→ **Problem details**: Repeat nothing but the lines below running from the one containing "dve.drain().then_inc(h_ready, 1)" to the one containing "h_forms(b - 1 + u)". Keep both end lines.

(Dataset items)
* * * * *

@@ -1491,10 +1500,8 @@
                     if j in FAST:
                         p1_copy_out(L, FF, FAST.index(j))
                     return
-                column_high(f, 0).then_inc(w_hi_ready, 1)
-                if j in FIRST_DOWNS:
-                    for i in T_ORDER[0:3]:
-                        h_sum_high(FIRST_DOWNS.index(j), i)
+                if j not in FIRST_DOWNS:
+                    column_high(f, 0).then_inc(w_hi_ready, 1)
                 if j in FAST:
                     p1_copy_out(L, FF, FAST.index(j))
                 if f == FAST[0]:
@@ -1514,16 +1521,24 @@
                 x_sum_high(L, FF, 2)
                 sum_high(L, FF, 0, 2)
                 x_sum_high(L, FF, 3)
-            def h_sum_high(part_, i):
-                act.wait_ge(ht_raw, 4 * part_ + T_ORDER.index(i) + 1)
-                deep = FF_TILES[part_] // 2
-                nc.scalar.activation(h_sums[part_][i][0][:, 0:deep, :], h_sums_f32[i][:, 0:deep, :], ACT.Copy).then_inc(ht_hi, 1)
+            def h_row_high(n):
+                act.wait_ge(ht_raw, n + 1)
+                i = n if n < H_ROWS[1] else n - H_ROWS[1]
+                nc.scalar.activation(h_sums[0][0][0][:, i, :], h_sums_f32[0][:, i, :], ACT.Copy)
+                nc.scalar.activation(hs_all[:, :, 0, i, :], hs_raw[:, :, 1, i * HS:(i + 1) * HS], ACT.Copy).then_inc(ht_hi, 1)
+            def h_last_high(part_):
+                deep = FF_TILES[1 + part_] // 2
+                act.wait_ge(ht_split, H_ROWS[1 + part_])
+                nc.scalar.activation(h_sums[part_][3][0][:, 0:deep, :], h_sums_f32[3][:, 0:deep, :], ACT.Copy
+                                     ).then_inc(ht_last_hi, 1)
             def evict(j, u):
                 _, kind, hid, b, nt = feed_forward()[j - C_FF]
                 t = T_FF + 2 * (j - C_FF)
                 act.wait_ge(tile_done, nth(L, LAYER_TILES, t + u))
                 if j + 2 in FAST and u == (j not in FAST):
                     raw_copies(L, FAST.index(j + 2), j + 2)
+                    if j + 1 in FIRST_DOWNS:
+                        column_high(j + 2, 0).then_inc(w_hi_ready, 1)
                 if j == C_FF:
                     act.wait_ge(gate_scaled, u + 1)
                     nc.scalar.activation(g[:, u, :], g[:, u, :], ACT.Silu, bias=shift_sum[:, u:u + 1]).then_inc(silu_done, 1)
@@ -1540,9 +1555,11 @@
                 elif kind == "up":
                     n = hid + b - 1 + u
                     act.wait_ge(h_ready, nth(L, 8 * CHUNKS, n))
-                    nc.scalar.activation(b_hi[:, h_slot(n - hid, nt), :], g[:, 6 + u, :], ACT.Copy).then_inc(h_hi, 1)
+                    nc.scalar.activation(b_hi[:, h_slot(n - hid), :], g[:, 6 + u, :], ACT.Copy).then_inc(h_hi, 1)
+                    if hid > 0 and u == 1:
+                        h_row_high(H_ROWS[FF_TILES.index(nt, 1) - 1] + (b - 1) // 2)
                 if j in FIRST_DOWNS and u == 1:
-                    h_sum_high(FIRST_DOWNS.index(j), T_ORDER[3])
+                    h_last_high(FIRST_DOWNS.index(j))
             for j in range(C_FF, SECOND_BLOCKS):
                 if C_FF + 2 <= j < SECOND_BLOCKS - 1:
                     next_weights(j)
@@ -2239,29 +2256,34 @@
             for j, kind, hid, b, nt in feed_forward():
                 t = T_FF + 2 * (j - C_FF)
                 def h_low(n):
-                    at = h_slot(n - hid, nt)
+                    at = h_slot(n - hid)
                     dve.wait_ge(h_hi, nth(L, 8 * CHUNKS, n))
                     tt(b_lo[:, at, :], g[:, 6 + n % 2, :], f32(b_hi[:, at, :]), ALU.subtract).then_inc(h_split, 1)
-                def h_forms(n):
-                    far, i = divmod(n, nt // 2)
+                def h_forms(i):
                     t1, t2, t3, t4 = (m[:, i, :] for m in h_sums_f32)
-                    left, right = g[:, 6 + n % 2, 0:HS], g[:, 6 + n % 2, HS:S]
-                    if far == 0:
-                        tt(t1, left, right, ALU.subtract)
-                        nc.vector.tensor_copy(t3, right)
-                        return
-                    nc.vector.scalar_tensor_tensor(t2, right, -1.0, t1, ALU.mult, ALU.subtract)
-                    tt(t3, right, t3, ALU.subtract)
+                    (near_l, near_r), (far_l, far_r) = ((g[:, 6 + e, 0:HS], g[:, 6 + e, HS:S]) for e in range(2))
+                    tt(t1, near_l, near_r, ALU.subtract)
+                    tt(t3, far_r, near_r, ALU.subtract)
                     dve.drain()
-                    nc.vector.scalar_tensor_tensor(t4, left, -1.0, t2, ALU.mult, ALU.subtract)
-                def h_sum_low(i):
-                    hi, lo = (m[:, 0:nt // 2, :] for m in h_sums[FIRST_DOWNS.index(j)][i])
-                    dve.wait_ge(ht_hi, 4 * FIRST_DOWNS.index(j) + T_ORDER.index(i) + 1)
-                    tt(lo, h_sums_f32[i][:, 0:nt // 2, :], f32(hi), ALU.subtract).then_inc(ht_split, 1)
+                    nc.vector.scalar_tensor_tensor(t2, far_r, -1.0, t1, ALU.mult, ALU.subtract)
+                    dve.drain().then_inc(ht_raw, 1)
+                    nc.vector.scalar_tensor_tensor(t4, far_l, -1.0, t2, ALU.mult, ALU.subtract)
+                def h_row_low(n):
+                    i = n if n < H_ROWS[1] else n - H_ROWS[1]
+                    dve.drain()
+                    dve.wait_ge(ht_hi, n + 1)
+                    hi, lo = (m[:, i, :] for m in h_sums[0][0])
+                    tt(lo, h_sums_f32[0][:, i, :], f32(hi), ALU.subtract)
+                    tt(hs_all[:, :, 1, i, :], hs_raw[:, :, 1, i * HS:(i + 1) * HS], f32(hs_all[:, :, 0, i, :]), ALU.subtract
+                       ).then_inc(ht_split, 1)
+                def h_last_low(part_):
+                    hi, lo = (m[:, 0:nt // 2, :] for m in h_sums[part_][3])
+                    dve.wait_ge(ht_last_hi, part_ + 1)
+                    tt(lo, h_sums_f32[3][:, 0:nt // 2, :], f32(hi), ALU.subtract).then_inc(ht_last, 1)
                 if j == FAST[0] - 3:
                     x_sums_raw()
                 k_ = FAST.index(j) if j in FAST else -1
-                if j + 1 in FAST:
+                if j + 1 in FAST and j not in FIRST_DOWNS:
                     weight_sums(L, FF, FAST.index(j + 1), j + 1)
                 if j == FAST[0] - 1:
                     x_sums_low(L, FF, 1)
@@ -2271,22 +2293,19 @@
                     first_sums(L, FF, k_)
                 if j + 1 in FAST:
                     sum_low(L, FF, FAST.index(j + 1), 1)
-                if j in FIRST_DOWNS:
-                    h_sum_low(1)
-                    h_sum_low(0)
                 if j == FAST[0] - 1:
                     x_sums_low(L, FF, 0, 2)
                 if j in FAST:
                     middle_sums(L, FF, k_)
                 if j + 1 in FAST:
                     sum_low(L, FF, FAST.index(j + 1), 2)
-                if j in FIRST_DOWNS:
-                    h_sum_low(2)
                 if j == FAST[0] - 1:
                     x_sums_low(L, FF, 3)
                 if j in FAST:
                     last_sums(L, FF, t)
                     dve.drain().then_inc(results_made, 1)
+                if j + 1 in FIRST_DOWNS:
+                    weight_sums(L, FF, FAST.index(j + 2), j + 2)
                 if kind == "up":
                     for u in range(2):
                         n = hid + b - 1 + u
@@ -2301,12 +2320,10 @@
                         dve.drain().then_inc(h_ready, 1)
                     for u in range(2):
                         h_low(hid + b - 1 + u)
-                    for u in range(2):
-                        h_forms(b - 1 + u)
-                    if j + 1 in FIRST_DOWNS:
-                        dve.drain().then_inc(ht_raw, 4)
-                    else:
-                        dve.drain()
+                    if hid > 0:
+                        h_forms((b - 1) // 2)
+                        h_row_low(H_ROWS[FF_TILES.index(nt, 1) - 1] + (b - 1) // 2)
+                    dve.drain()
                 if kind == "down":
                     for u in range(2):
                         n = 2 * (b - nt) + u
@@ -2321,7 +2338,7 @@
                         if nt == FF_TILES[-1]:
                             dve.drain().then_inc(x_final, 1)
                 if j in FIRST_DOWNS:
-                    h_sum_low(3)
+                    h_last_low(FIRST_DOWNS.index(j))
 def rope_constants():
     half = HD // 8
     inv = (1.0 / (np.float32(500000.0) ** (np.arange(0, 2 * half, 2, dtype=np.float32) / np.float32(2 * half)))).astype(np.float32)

* * * * *

→ **Worked solution**:
                         dve.drain().then_inc(h_ready, 1)
                     for u in range(2):
                         h_low(hid + b - 1 + u)
-                    for u in range(2):
-                        h_forms(b - 1 + u)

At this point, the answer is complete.